## Work required:
The lines to copy are those in the listing below that contain the word "adds".

[Start of section]

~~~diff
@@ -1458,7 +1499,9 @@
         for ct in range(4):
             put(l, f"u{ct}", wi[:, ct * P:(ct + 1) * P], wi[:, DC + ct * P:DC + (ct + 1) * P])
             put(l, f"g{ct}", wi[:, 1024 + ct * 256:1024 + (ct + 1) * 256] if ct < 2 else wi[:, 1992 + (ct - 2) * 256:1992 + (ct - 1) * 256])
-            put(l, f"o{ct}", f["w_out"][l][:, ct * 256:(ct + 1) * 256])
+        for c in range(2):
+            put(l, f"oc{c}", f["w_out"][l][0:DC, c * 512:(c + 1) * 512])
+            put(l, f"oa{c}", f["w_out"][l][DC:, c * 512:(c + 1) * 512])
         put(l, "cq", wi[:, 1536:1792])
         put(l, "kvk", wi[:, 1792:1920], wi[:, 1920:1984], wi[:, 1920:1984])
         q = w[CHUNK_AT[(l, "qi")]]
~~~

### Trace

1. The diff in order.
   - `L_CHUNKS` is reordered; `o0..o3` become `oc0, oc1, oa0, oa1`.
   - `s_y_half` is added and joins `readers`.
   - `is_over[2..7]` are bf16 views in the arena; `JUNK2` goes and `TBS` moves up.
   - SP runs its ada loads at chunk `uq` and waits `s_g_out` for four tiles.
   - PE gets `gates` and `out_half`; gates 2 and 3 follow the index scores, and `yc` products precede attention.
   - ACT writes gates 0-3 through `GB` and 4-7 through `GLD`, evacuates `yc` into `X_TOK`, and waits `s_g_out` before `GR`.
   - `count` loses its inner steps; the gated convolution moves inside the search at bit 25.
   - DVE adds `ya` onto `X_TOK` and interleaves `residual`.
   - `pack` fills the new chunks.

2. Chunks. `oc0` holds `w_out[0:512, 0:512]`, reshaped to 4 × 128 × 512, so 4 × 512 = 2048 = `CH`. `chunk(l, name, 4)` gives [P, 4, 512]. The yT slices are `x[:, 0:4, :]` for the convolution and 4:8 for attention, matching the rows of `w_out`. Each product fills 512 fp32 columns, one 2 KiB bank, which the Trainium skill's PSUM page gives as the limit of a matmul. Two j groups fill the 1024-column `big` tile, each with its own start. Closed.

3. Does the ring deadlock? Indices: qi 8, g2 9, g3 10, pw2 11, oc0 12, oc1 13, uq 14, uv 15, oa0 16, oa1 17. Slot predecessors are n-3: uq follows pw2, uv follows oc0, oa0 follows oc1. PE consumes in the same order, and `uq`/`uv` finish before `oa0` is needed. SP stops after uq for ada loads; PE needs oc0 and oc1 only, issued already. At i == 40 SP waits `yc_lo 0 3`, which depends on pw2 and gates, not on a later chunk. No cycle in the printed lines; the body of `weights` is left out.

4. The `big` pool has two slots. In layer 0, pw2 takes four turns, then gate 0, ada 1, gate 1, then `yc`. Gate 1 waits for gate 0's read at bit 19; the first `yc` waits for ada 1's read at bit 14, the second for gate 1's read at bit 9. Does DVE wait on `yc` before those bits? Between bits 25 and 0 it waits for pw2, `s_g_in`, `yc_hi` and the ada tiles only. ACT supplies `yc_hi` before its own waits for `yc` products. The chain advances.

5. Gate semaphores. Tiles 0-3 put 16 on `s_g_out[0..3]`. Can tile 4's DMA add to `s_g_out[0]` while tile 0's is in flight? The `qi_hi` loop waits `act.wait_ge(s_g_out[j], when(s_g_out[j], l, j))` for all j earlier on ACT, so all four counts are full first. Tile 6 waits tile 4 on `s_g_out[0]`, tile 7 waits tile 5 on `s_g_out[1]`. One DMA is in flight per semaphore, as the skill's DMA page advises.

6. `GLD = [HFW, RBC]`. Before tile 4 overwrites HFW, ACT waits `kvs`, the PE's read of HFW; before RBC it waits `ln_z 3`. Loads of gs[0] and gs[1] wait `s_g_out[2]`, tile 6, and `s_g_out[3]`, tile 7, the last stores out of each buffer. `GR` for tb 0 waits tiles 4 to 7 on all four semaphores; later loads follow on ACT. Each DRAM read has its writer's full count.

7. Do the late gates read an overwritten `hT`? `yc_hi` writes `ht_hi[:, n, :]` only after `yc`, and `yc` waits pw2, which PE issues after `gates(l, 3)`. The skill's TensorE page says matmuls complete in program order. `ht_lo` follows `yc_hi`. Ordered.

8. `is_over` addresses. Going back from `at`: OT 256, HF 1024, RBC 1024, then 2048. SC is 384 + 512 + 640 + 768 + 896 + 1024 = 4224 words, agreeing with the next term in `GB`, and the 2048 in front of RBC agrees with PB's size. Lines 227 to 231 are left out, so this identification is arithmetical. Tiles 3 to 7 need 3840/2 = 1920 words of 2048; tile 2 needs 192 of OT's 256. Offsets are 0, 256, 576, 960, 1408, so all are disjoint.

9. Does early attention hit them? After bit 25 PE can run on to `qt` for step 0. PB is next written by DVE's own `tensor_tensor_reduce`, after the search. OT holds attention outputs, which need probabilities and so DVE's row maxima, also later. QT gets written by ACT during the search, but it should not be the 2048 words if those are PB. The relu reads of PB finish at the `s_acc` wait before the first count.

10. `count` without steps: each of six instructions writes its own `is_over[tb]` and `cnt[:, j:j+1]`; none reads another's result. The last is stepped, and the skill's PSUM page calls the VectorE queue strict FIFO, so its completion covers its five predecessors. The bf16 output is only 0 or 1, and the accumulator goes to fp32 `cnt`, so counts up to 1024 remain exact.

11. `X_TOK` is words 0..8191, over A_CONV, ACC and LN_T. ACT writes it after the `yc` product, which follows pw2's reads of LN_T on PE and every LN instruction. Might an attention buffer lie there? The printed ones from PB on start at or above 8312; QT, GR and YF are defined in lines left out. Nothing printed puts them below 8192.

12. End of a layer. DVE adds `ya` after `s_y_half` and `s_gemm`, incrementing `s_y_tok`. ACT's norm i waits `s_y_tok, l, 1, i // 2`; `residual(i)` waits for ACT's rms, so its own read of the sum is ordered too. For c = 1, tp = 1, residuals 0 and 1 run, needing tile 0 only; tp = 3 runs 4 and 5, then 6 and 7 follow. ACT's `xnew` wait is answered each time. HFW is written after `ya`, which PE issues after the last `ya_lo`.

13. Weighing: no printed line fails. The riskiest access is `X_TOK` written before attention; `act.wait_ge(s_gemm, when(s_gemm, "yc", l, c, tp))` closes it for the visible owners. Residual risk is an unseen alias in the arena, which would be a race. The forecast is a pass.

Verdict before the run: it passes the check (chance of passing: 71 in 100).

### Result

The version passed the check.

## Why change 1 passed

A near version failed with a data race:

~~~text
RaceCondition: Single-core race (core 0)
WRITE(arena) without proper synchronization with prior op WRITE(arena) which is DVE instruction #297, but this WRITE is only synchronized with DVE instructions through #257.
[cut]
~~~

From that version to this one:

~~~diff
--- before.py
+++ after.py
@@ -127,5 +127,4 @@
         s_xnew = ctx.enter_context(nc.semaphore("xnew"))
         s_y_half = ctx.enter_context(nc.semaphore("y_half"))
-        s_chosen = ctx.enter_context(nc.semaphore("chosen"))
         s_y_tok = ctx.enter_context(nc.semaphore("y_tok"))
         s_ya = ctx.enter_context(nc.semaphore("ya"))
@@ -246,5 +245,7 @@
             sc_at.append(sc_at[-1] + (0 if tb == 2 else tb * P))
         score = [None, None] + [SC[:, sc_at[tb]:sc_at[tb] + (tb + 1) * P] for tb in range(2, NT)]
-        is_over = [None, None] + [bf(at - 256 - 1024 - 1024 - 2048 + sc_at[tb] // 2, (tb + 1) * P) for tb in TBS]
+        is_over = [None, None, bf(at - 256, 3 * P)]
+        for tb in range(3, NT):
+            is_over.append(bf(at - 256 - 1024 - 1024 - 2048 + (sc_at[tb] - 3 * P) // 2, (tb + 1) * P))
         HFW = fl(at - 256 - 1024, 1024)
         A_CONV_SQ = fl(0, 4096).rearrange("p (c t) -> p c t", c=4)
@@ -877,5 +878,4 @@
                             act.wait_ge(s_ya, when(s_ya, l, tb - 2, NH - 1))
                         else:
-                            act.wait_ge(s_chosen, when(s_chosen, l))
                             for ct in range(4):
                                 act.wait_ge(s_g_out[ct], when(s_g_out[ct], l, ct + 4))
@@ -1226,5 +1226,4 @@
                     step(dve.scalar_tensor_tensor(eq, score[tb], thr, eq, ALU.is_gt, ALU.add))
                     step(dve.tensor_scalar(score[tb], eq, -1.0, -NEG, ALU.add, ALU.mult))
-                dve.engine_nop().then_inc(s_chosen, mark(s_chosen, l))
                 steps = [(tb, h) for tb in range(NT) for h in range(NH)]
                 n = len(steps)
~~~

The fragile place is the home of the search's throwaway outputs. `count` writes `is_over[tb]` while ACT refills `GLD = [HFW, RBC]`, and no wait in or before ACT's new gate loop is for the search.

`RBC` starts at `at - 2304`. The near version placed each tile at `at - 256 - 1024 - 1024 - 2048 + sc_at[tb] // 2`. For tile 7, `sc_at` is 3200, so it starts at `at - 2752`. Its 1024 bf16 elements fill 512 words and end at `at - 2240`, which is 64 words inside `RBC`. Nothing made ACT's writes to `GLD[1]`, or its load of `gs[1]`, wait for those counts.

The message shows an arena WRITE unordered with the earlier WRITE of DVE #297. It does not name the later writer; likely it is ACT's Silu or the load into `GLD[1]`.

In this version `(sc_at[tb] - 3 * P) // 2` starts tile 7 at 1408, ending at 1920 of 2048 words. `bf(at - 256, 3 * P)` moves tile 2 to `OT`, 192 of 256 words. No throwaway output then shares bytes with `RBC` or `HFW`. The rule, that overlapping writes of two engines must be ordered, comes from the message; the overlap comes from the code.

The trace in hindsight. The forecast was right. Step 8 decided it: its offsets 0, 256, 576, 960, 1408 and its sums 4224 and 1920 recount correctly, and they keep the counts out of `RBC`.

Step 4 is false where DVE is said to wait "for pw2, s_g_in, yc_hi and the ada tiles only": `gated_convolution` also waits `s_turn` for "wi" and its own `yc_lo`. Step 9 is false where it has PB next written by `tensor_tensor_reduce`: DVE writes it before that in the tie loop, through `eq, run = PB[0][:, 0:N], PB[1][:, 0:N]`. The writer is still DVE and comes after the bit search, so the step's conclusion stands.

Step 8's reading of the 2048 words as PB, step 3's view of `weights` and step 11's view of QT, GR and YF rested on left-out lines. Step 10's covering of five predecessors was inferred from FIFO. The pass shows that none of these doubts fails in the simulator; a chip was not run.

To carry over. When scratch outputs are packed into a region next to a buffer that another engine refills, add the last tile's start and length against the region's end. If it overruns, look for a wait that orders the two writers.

[End of section]

## Task solution:
   - DVE adds `ya` onto `X_TOK` and interleaves `residual`.
12. End of a layer. DVE adds `ya` after `s_y_half` and `s_gemm`, incrementing `s_y_tok`. ACT's norm i waits `s_y_tok, l, 1, i // 2`; `residual(i)` waits for ACT's rms, so its own read of the sum is ordered too. For c = 1, tp = 1, residuals 0 and 1 run, needing tile 0 only; tp = 3 runs 4 and 5, then 6 and 7 follow. ACT's `xnew` wait is answered each time. HFW is written after `ya`, which PE issues after the last `ya_lo`.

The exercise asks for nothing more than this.